+++ Dataset extract
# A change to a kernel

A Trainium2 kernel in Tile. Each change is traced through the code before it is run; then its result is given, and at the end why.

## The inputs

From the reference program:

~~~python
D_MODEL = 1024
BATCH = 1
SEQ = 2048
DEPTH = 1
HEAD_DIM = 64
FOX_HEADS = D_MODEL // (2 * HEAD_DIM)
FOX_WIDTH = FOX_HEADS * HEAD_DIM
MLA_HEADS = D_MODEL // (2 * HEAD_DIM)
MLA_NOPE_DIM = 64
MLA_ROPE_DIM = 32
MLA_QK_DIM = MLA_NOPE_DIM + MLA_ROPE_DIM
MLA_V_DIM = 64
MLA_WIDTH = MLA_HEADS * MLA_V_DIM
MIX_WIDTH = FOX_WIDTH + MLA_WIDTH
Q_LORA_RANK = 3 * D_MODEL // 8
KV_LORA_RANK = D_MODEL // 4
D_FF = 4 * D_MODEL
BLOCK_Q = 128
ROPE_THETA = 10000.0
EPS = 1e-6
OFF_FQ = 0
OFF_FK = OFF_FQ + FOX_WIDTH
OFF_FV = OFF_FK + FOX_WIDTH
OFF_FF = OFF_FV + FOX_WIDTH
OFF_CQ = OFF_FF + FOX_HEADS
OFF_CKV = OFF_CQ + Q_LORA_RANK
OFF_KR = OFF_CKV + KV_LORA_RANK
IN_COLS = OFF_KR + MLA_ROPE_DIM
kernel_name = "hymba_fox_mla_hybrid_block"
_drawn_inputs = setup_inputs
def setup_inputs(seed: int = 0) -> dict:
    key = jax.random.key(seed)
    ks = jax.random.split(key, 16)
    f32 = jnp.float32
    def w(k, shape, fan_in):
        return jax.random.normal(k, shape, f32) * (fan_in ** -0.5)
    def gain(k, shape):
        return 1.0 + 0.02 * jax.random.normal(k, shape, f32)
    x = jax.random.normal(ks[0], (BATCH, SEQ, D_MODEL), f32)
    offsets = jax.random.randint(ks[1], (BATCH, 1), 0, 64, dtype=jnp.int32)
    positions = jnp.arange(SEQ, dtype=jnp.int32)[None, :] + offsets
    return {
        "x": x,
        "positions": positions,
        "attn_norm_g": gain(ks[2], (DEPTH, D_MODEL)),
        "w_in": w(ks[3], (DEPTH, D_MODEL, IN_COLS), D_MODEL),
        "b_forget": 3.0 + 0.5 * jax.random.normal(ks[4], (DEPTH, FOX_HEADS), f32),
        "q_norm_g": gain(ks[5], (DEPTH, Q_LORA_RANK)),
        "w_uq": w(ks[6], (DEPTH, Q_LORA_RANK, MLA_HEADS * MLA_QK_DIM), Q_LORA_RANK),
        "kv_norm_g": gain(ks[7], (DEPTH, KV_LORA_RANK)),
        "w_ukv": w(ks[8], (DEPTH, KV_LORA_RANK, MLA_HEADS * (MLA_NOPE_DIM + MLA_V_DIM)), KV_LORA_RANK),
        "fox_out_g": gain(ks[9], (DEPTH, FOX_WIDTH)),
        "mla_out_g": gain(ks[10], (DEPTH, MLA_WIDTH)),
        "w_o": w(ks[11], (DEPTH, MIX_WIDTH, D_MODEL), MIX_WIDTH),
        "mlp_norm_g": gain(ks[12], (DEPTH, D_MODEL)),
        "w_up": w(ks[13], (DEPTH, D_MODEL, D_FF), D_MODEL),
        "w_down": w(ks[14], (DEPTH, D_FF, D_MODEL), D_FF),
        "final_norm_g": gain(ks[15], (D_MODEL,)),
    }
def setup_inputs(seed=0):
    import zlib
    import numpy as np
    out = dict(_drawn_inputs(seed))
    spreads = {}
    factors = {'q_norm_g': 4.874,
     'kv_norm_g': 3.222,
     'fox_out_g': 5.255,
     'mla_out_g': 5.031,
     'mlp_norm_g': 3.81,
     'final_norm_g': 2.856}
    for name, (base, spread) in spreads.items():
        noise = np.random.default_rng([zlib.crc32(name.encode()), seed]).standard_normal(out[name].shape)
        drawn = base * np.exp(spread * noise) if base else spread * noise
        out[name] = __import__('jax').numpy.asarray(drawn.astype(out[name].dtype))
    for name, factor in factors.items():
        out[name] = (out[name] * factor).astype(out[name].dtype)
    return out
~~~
++++++
_Task goal_
Exactly repeat the lines above, from the opening line through the one with "OFF_CQ = OFF_FF + FOX_HEADS", and include nothing else.

_Response to the task_
# A change to a kernel

A Trainium2 kernel in Tile. Each change is traced through the code before it is run; then its result is given, and at the end why.

## The inputs

From the reference program:

~~~python
D_MODEL = 1024
BATCH = 1
SEQ = 2048
DEPTH = 1
HEAD_DIM = 64
FOX_HEADS = D_MODEL // (2 * HEAD_DIM)
FOX_WIDTH = FOX_HEADS * HEAD_DIM
MLA_HEADS = D_MODEL // (2 * HEAD_DIM)
MLA_NOPE_DIM = 64
MLA_ROPE_DIM = 32
MLA_QK_DIM = MLA_NOPE_DIM + MLA_ROPE_DIM
MLA_V_DIM = 64
MLA_WIDTH = MLA_HEADS * MLA_V_DIM
MIX_WIDTH = FOX_WIDTH + MLA_WIDTH
Q_LORA_RANK = 3 * D_MODEL // 8
KV_LORA_RANK = D_MODEL // 4
D_FF = 4 * D_MODEL
BLOCK_Q = 128
ROPE_THETA = 10000.0
EPS = 1e-6
OFF_FQ = 0
OFF_FK = OFF_FQ + FOX_WIDTH
OFF_FV = OFF_FK + FOX_WIDTH
OFF_FF = OFF_FV + FOX_WIDTH
OFF_CQ = OFF_FF + FOX_HEADS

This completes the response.